[Saved entries]

——

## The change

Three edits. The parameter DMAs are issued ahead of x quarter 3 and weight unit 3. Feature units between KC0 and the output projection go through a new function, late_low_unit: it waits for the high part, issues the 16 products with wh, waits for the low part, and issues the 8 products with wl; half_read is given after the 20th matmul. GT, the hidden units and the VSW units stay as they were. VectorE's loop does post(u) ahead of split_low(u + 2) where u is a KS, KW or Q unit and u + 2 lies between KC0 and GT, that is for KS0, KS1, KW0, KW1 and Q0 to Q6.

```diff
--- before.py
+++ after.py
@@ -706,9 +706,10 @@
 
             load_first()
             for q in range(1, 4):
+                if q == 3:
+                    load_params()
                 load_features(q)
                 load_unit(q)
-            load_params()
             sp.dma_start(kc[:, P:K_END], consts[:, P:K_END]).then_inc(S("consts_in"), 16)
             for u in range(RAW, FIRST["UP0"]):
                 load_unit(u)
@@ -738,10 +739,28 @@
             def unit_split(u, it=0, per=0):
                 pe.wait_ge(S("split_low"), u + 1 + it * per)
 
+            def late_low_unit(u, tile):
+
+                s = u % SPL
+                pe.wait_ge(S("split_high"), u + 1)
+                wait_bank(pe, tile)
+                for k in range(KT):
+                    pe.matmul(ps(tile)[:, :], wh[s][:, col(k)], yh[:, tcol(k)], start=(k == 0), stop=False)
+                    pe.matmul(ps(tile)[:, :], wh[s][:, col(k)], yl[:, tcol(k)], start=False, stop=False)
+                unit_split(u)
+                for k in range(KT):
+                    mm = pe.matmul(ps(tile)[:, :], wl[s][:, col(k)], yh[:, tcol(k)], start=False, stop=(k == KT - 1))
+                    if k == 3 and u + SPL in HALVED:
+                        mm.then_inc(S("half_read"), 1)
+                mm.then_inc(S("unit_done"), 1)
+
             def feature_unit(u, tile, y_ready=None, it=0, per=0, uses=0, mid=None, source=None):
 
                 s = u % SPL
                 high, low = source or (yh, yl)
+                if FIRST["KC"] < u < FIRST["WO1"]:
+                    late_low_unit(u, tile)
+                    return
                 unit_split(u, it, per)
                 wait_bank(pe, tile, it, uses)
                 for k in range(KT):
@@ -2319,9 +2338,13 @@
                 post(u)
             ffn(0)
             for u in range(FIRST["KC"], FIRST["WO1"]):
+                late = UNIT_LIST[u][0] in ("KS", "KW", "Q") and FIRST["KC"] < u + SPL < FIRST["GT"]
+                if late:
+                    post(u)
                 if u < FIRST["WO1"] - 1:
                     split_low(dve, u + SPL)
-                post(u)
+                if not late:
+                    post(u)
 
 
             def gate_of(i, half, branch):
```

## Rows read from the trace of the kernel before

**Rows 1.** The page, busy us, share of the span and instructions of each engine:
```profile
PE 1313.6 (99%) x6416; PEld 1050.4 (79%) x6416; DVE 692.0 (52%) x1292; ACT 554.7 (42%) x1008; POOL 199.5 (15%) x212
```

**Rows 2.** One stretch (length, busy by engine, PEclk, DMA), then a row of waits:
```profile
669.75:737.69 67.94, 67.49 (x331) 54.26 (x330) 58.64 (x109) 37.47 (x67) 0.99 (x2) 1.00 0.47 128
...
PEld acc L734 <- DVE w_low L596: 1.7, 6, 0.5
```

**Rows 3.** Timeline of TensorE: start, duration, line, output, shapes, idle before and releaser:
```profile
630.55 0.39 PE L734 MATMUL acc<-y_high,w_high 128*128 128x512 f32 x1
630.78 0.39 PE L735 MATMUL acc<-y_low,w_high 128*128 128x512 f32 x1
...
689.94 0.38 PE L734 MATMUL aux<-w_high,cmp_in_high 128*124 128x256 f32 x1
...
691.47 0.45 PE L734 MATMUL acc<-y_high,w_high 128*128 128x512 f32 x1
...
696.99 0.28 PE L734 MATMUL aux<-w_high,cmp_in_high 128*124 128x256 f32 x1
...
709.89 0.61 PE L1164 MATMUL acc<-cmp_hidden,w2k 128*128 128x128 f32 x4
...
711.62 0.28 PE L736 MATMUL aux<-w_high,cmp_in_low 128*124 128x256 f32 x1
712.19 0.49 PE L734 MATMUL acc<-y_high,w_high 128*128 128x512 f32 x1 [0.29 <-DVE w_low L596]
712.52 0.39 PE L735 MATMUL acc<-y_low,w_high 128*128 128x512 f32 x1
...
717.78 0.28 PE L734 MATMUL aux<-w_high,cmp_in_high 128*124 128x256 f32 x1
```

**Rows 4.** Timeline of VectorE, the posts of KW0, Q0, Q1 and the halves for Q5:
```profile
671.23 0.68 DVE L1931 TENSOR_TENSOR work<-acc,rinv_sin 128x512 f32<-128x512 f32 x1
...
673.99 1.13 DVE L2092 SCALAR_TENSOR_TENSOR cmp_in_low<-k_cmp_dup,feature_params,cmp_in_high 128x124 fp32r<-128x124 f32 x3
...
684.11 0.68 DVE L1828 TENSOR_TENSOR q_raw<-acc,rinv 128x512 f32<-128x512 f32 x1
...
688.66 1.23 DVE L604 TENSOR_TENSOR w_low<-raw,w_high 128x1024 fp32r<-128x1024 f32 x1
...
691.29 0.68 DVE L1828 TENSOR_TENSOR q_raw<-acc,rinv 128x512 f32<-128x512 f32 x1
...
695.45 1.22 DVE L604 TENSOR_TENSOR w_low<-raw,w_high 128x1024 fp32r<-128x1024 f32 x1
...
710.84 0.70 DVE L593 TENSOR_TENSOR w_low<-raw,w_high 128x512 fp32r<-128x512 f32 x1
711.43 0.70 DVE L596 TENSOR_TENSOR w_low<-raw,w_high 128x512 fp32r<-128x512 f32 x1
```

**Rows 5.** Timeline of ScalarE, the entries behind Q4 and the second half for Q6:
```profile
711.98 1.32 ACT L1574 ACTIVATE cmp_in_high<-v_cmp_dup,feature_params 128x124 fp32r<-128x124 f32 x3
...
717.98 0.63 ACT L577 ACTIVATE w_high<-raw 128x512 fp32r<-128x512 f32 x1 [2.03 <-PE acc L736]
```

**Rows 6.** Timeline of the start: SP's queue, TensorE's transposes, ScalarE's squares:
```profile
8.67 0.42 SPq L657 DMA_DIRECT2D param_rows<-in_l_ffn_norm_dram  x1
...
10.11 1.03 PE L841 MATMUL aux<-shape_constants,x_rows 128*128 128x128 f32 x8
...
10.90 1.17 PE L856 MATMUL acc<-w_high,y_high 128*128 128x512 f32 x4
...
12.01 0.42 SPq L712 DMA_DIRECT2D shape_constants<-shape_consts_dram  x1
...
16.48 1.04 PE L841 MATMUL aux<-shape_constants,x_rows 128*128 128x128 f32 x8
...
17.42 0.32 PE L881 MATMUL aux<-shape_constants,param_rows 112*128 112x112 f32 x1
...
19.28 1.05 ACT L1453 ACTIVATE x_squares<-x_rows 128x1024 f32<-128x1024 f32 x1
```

——

▶ Your task: Your answer should be the lines of the records that hold the string "PEld".

▶ Solution below:
PE 1313.6 (99%) x6416; PEld 1050.4 (79%) x6416; DVE 692.0 (52%) x1292; ACT 554.7 (42%) x1008; POOL 199.5 (15%) x212
PEld acc L734 <- DVE w_low L596: 1.7, 6, 0.5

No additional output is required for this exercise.